* **Work item**:
Take the listing below and print exactly the lines starting at the line containing "Verdict before the" and ending at the line containing "Tile tro_4120 (needed", both ends included, and no others.

(Beginning of Task material)

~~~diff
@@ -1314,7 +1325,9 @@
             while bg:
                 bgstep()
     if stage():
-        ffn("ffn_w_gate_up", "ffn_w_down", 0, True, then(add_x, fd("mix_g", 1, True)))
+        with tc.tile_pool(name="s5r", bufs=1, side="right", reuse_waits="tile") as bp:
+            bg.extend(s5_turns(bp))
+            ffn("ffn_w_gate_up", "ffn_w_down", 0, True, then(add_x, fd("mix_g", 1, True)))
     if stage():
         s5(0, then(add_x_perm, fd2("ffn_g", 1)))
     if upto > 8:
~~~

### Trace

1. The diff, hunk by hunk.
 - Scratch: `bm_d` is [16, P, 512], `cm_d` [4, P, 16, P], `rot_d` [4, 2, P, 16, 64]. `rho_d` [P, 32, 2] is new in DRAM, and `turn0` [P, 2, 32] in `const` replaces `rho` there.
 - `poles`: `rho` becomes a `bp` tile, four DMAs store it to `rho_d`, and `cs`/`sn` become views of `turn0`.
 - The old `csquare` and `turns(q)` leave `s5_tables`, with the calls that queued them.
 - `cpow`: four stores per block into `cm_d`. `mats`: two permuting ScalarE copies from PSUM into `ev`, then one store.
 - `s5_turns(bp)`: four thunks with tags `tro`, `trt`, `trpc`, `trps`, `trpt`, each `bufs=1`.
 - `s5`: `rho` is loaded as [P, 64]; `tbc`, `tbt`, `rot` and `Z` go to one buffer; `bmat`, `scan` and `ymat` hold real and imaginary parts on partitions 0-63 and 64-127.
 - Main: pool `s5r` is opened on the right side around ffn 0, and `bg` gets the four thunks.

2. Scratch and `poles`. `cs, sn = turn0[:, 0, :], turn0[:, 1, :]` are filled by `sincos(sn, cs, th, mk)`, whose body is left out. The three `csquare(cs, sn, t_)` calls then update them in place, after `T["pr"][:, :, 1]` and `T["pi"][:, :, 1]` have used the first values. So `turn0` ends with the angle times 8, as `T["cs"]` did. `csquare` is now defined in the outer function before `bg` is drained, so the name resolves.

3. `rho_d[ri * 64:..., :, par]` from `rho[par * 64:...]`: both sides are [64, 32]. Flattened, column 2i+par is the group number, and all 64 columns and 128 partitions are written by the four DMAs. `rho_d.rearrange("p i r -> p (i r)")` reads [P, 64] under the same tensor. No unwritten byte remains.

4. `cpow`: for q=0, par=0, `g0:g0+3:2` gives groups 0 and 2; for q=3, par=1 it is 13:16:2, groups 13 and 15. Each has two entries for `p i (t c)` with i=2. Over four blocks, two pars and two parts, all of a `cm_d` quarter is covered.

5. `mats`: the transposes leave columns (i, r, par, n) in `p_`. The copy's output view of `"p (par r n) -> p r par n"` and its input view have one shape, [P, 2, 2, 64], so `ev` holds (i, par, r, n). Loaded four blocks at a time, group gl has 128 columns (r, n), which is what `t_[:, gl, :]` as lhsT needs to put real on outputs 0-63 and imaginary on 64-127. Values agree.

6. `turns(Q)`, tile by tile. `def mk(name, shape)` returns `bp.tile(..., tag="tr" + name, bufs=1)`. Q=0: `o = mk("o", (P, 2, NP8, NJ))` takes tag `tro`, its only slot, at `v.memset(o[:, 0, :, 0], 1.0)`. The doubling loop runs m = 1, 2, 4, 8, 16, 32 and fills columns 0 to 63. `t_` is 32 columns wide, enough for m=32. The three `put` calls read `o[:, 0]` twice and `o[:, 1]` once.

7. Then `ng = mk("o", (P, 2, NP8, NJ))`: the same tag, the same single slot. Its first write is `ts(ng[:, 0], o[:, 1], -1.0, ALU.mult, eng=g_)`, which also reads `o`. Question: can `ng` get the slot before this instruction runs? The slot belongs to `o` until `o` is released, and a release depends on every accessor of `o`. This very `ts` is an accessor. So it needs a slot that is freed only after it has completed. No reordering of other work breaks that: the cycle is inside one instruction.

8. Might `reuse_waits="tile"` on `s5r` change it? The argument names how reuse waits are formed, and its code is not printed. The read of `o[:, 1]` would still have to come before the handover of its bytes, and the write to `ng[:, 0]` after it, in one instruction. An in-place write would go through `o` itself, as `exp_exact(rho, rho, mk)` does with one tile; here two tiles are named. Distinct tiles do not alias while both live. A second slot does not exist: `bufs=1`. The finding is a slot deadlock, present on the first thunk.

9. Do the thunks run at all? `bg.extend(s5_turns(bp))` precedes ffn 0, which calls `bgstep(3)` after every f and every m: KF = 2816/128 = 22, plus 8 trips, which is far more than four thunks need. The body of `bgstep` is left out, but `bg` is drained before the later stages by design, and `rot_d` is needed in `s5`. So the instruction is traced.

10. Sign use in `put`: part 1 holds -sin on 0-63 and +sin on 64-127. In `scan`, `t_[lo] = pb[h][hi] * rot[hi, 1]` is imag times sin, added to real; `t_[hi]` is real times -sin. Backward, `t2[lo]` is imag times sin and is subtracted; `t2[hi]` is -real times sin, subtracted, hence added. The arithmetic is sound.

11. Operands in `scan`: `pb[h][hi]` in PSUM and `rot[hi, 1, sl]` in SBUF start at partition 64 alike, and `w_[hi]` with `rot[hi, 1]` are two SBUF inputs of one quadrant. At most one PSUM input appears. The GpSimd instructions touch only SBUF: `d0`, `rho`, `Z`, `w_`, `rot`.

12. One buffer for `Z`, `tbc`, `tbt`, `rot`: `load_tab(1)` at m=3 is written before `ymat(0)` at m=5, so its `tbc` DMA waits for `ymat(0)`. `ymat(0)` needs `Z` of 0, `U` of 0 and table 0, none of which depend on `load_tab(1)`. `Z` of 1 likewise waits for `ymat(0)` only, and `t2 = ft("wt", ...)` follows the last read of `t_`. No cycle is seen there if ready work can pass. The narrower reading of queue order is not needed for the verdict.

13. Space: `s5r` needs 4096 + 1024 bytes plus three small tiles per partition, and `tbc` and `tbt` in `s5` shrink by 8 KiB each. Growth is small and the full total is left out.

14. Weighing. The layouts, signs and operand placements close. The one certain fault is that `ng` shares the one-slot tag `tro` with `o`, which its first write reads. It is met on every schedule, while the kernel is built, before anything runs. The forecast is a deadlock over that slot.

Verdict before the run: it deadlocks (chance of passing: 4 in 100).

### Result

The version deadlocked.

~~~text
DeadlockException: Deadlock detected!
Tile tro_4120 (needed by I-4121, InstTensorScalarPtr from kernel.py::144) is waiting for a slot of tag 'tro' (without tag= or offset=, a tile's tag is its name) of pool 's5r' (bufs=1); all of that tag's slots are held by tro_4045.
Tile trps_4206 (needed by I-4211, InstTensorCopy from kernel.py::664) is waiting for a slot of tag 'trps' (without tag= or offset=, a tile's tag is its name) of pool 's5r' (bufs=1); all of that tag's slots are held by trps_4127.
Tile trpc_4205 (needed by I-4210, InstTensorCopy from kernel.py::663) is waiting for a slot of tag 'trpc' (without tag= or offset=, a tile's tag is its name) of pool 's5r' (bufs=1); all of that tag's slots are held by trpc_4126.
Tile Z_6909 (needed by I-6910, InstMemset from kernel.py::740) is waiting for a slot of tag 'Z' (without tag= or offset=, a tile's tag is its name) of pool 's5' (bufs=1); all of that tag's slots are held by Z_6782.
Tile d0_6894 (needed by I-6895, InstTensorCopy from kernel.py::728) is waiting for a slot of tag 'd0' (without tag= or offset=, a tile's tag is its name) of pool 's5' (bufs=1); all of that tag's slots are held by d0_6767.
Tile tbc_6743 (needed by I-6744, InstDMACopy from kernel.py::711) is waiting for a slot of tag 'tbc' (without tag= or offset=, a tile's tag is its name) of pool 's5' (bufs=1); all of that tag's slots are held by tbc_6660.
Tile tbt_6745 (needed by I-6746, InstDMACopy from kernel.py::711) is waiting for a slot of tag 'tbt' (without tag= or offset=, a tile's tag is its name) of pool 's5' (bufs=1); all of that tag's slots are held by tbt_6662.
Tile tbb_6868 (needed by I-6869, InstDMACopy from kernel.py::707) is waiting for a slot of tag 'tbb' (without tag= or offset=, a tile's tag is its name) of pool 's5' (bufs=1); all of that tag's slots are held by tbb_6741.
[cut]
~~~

(End of Task material)

* **Answer section**:
Verdict before the run: it deadlocks (chance of passing: 4 in 100).

### Result

The version deadlocked.

~~~text
DeadlockException: Deadlock detected!
Tile tro_4120 (needed by I-4121, InstTensorScalarPtr from kernel.py::144) is waiting for a slot of tag 'tro' (without tag= or offset=, a tile's tag is its name) of pool 's5r' (bufs=1); all of that tag's slots are held by tro_4045.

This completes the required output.